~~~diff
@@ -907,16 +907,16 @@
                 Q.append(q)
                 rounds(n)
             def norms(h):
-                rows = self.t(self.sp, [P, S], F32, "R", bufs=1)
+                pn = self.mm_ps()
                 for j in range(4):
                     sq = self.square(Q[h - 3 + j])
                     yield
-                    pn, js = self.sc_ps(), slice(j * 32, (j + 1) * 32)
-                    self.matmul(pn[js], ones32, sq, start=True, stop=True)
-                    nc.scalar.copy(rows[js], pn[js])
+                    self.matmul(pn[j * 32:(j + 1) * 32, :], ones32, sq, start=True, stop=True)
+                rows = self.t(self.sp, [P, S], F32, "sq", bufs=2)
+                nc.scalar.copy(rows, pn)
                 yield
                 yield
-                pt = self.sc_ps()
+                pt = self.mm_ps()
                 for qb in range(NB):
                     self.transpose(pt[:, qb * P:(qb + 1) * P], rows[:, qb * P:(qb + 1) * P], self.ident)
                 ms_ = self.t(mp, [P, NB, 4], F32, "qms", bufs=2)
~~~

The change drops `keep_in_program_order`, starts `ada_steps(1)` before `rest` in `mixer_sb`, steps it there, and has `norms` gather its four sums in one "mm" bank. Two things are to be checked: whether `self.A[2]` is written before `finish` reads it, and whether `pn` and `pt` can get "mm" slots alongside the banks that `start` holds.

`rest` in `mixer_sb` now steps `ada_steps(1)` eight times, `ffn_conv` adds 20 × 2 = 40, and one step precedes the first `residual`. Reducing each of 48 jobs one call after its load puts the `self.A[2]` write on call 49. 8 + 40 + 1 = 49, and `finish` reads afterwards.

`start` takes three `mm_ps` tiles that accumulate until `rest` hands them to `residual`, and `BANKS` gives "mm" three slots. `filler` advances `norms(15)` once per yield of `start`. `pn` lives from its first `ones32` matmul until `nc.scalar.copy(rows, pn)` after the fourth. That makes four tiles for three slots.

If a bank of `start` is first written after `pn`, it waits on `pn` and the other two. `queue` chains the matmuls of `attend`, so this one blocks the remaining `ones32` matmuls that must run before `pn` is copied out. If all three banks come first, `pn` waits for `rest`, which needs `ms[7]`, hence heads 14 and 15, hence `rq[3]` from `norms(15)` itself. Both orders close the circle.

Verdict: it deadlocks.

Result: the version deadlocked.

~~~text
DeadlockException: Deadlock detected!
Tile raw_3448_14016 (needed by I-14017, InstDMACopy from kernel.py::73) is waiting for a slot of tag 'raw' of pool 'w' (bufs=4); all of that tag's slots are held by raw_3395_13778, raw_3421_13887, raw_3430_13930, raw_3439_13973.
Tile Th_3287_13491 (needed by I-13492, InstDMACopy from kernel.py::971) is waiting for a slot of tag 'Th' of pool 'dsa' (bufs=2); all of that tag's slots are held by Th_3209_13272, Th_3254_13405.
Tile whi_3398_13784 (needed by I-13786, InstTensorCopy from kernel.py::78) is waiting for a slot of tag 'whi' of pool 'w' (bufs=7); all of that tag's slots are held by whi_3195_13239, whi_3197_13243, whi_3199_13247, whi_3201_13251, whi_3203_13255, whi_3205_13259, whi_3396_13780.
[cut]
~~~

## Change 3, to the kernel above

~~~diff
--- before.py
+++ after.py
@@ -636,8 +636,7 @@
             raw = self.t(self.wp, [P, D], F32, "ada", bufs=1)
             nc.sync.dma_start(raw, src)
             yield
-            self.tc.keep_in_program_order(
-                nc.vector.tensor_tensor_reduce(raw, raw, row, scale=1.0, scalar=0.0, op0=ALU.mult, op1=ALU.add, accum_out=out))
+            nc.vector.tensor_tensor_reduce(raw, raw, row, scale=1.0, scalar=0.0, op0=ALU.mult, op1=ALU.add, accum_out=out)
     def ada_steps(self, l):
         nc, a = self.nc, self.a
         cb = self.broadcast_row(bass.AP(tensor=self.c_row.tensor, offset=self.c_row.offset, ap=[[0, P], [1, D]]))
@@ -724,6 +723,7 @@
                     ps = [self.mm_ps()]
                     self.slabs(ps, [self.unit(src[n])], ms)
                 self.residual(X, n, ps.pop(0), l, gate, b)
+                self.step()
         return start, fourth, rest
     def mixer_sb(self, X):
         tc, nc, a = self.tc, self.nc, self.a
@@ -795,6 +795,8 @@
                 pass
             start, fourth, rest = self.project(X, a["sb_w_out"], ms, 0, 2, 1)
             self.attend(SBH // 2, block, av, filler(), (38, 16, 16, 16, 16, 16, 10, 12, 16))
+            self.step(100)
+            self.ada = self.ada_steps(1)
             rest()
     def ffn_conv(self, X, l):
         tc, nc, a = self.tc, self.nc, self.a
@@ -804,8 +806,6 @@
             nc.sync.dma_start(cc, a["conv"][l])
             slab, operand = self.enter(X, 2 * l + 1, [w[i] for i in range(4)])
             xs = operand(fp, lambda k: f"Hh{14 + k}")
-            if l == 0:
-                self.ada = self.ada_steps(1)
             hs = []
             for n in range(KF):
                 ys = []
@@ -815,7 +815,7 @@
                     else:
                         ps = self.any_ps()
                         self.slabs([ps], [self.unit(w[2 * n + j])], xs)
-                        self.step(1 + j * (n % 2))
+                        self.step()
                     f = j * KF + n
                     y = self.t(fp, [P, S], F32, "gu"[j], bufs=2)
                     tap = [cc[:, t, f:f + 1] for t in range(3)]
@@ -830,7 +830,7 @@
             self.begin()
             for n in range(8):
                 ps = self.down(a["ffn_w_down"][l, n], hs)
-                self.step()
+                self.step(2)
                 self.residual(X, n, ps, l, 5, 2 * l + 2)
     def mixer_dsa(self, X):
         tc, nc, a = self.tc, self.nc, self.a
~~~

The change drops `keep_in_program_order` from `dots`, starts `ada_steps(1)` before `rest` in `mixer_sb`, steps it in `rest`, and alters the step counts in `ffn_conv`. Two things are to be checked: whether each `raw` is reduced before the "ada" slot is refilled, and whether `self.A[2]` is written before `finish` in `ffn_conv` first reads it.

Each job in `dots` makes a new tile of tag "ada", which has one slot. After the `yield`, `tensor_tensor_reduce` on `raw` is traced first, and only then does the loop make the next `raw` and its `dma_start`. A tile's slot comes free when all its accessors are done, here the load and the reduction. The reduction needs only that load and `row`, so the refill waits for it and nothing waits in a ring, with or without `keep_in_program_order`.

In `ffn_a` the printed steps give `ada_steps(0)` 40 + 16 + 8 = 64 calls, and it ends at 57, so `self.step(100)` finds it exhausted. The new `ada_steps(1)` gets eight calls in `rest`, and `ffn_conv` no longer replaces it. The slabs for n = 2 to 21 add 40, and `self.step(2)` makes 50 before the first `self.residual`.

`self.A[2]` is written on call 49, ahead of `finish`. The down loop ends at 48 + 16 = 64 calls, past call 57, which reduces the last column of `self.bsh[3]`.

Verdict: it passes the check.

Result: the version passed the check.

· · · ·

Extract the full listing above without altering anything.

~~~diff
@@ -907,16 +907,16 @@
                 Q.append(q)
                 rounds(n)
             def norms(h):
-                rows = self.t(self.sp, [P, S], F32, "R", bufs=1)
+                pn = self.mm_ps()
                 for j in range(4):
                     sq = self.square(Q[h - 3 + j])
                     yield
-                    pn, js = self.sc_ps(), slice(j * 32, (j + 1) * 32)
-                    self.matmul(pn[js], ones32, sq, start=True, stop=True)
-                    nc.scalar.copy(rows[js], pn[js])
+                    self.matmul(pn[j * 32:(j + 1) * 32, :], ones32, sq, start=True, stop=True)
+                rows = self.t(self.sp, [P, S], F32, "sq", bufs=2)
+                nc.scalar.copy(rows, pn)
                 yield
                 yield
-                pt = self.sc_ps()
+                pt = self.mm_ps()
                 for qb in range(NB):
                     self.transpose(pt[:, qb * P:(qb + 1) * P], rows[:, qb * P:(qb + 1) * P], self.ident)
                 ms_ = self.t(mp, [P, NB, 4], F32, "qms", bufs=2)
~~~

The change drops `keep_in_program_order`, starts `ada_steps(1)` before `rest` in `mixer_sb`, steps it there, and has `norms` gather its four sums in one "mm" bank. Two things are to be checked: whether `self.A[2]` is written before `finish` reads it, and whether `pn` and `pt` can get "mm" slots alongside the banks that `start` holds.

`rest` in `mixer_sb` now steps `ada_steps(1)` eight times, `ffn_conv` adds 20 × 2 = 40, and one step precedes the first `residual`. Reducing each of 48 jobs one call after its load puts the `self.A[2]` write on call 49. 8 + 40 + 1 = 49, and `finish` reads afterwards.

`start` takes three `mm_ps` tiles that accumulate until `rest` hands them to `residual`, and `BANKS` gives "mm" three slots. `filler` advances `norms(15)` once per yield of `start`. `pn` lives from its first `ones32` matmul until `nc.scalar.copy(rows, pn)` after the fourth. That makes four tiles for three slots.

If a bank of `start` is first written after `pn`, it waits on `pn` and the other two. `queue` chains the matmuls of `attend`, so this one blocks the remaining `ones32` matmuls that must run before `pn` is copied out. If all three banks come first, `pn` waits for `rest`, which needs `ms[7]`, hence heads 14 and 15, hence `rq[3]` from `norms(15)` itself. Both orders close the circle.

Verdict: it deadlocks.

Result: the version deadlocked.

~~~text
DeadlockException: Deadlock detected!
Tile raw_3448_14016 (needed by I-14017, InstDMACopy from kernel.py::73) is waiting for a slot of tag 'raw' of pool 'w' (bufs=4); all of that tag's slots are held by raw_3395_13778, raw_3421_13887, raw_3430_13930, raw_3439_13973.
Tile Th_3287_13491 (needed by I-13492, InstDMACopy from kernel.py::971) is waiting for a slot of tag 'Th' of pool 'dsa' (bufs=2); all of that tag's slots are held by Th_3209_13272, Th_3254_13405.
Tile whi_3398_13784 (needed by I-13786, InstTensorCopy from kernel.py::78) is waiting for a slot of tag 'whi' of pool 'w' (bufs=7); all of that tag's slots are held by whi_3195_13239, whi_3197_13243, whi_3199_13247, whi_3201_13251, whi_3203_13255, whi_3205_13259, whi_3396_13780.
[cut]
~~~

## Change 3, to the kernel above

~~~diff
--- before.py
+++ after.py
@@ -636,8 +636,7 @@
             raw = self.t(self.wp, [P, D], F32, "ada", bufs=1)
             nc.sync.dma_start(raw, src)
             yield
-            self.tc.keep_in_program_order(
-                nc.vector.tensor_tensor_reduce(raw, raw, row, scale=1.0, scalar=0.0, op0=ALU.mult, op1=ALU.add, accum_out=out))
+            nc.vector.tensor_tensor_reduce(raw, raw, row, scale=1.0, scalar=0.0, op0=ALU.mult, op1=ALU.add, accum_out=out)
     def ada_steps(self, l):
         nc, a = self.nc, self.a
         cb = self.broadcast_row(bass.AP(tensor=self.c_row.tensor, offset=self.c_row.offset, ap=[[0, P], [1, D]]))
@@ -724,6 +723,7 @@
                     ps = [self.mm_ps()]
                     self.slabs(ps, [self.unit(src[n])], ms)
                 self.residual(X, n, ps.pop(0), l, gate, b)
+                self.step()
         return start, fourth, rest
     def mixer_sb(self, X):
         tc, nc, a = self.tc, self.nc, self.a
@@ -795,6 +795,8 @@
                 pass
             start, fourth, rest = self.project(X, a["sb_w_out"], ms, 0, 2, 1)
             self.attend(SBH // 2, block, av, filler(), (38, 16, 16, 16, 16, 16, 10, 12, 16))
+            self.step(100)
+            self.ada = self.ada_steps(1)
             rest()
     def ffn_conv(self, X, l):
         tc, nc, a = self.tc, self.nc, self.a
@@ -804,8 +806,6 @@
             nc.sync.dma_start(cc, a["conv"][l])
             slab, operand = self.enter(X, 2 * l + 1, [w[i] for i in range(4)])
             xs = operand(fp, lambda k: f"Hh{14 + k}")
-            if l == 0:
-                self.ada = self.ada_steps(1)
             hs = []
             for n in range(KF):
                 ys = []
@@ -815,7 +815,7 @@
                     else:
                         ps = self.any_ps()
                         self.slabs([ps], [self.unit(w[2 * n + j])], xs)
-                        self.step(1 + j * (n % 2))
+                        self.step()
                     f = j * KF + n
                     y = self.t(fp, [P, S], F32, "gu"[j], bufs=2)
                     tap = [cc[:, t, f:f + 1] for t in range(3)]
@@ -830,7 +830,7 @@
             self.begin()
             for n in range(8):
                 ps = self.down(a["ffn_w_down"][l, n], hs)
-                self.step()
+                self.step(2)
                 self.residual(X, n, ps, l, 5, 2 * l + 2)
     def mixer_dsa(self, X):
         tc, nc, a = self.tc, self.nc, self.a
~~~

The change drops `keep_in_program_order` from `dots`, starts `ada_steps(1)` before `rest` in `mixer_sb`, steps it in `rest`, and alters the step counts in `ffn_conv`. Two things are to be checked: whether each `raw` is reduced before the "ada" slot is refilled, and whether `self.A[2]` is written before `finish` in `ffn_conv` first reads it.

Each job in `dots` makes a new tile of tag "ada", which has one slot. After the `yield`, `tensor_tensor_reduce` on `raw` is traced first, and only then does the loop make the next `raw` and its `dma_start`. A tile's slot comes free when all its accessors are done, here the load and the reduction. The reduction needs only that load and `row`, so the refill waits for it and nothing waits in a ring, with or without `keep_in_program_order`.

In `ffn_a` the printed steps give `ada_steps(0)` 40 + 16 + 8 = 64 calls, and it ends at 57, so `self.step(100)` finds it exhausted. The new `ada_steps(1)` gets eight calls in `rest`, and `ffn_conv` no longer replaces it. The slabs for n = 2 to 21 add 40, and `self.step(2)` makes 50 before the first `self.residual`.

`self.A[2]` is written on call 49, ahead of `finish`. The down loop ends at 48 + 16 = 64 calls, past call 57, which reduces the last column of `self.bsh[3]`.

Verdict: it passes the check.

Result: the version passed the check.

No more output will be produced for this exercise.